(Aim of the exercise): State, as a number alone, how many lines of the entries contain the word "return".

(Provided records):
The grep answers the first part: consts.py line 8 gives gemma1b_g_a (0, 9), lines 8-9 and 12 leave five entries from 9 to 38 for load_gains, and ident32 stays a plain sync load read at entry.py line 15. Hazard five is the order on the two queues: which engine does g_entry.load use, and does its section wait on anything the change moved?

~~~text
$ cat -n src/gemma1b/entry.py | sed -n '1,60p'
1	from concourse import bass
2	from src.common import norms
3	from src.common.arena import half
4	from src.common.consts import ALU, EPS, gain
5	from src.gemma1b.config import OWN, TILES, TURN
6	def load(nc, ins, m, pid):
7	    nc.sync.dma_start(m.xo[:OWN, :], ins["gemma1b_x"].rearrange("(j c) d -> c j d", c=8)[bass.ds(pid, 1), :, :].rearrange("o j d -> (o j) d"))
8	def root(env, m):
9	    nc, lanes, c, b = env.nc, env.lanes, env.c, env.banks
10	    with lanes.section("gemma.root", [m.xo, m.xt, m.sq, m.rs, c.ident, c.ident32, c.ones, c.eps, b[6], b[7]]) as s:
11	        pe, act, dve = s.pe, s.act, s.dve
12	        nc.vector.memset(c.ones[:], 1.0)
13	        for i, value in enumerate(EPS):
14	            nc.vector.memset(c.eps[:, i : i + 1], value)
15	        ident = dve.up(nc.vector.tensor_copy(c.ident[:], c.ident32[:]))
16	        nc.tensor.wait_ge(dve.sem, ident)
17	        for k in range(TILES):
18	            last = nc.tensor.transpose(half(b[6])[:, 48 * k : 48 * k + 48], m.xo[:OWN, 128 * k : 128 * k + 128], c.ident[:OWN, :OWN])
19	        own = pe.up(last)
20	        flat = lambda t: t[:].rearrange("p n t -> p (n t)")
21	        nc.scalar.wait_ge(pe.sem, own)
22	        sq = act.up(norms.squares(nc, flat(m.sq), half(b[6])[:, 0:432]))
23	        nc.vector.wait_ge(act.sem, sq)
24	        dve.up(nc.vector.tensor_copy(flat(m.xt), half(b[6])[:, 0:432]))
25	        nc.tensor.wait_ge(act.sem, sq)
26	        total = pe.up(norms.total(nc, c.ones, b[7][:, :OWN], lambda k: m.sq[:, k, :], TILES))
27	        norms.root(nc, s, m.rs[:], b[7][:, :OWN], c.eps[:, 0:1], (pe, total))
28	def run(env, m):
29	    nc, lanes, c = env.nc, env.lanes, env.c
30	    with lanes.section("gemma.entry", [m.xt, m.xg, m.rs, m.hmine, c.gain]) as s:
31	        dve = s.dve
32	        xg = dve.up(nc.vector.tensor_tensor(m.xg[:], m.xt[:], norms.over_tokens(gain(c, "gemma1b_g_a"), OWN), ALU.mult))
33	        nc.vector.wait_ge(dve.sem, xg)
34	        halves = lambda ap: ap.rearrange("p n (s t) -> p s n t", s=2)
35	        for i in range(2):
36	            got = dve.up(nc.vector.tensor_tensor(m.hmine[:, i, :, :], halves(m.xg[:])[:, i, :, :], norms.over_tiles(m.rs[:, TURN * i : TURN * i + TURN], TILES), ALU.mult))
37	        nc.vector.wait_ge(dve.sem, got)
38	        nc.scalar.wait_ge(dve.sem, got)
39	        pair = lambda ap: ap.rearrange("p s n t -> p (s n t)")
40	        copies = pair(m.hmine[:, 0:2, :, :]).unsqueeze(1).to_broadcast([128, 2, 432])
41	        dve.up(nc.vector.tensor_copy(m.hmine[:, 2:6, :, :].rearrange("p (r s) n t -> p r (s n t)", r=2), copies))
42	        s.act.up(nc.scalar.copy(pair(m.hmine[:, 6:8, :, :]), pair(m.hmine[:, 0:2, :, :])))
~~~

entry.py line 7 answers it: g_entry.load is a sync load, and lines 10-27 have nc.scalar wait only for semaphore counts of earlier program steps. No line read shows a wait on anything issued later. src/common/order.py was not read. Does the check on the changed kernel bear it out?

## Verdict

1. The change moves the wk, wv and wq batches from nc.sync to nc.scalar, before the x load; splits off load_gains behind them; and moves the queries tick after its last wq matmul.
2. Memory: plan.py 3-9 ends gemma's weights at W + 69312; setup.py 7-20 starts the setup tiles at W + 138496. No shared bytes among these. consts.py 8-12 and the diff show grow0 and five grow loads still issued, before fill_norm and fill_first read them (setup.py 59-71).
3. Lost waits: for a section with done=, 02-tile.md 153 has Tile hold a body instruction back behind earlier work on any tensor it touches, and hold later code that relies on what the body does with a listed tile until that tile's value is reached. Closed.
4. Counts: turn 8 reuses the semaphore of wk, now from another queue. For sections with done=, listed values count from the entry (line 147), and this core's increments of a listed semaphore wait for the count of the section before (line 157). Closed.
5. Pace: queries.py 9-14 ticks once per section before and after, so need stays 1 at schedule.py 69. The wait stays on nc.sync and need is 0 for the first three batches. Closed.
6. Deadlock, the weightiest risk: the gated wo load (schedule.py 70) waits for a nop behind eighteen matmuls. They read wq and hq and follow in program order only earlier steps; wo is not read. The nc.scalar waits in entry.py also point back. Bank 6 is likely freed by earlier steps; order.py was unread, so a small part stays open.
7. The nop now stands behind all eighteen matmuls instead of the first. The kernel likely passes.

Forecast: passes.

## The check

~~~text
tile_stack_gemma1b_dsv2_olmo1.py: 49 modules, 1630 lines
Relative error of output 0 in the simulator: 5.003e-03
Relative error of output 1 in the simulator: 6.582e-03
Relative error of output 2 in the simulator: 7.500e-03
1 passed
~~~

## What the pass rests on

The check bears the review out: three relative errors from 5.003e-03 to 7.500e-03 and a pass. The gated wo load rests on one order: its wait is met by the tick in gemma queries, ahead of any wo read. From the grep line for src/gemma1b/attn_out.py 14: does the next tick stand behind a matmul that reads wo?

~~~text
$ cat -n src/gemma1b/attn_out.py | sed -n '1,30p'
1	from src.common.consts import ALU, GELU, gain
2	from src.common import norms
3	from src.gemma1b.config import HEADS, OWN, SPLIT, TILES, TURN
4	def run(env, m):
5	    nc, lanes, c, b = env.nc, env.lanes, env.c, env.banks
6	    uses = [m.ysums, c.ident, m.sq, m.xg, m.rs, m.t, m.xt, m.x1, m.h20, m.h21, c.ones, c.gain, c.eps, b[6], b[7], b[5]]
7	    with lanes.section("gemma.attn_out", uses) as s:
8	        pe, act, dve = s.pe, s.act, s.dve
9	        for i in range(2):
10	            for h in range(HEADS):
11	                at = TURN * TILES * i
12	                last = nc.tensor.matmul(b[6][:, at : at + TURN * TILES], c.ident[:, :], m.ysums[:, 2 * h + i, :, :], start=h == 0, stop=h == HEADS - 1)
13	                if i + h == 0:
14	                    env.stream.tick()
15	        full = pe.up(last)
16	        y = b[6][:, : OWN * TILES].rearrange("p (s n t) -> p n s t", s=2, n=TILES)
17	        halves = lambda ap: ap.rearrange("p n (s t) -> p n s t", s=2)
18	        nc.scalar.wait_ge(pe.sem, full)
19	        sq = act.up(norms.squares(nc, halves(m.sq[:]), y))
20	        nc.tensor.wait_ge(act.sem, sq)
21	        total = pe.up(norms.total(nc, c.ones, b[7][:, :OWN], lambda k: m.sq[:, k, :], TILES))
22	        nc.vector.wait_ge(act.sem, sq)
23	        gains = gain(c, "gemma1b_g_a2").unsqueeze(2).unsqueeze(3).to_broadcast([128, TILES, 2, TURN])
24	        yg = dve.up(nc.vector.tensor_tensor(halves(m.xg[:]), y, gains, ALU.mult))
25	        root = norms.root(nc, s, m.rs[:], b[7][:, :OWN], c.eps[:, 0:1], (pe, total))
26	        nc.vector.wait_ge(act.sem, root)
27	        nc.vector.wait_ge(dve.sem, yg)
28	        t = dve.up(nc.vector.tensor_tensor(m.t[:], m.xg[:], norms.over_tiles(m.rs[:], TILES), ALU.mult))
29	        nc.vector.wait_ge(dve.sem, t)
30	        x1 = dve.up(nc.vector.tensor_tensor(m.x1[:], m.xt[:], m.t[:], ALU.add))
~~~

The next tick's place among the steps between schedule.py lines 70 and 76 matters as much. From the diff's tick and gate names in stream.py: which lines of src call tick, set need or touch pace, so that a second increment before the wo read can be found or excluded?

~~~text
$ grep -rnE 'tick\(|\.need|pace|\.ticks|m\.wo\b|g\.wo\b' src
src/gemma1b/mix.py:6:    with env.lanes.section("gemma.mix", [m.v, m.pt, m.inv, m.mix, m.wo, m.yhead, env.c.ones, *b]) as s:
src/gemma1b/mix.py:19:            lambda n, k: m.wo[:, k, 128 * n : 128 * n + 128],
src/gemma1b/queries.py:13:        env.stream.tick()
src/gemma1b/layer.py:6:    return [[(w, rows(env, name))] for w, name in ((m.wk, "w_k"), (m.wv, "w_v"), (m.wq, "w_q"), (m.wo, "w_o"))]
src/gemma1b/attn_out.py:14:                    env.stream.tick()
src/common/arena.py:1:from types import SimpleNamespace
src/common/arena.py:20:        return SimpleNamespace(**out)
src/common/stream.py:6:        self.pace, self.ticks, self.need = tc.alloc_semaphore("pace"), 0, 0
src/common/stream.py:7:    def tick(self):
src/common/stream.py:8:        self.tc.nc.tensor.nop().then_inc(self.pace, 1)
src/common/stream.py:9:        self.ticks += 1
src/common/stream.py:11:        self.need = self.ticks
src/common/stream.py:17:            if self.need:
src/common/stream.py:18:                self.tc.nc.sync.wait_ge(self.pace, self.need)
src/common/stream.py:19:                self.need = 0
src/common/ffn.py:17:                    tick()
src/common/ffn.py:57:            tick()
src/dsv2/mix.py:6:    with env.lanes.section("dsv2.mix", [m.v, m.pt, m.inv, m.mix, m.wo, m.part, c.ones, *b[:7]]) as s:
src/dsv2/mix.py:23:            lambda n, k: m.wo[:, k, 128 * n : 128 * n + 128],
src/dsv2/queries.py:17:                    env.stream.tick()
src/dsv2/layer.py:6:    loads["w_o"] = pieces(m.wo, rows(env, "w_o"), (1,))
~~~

(Answer): 2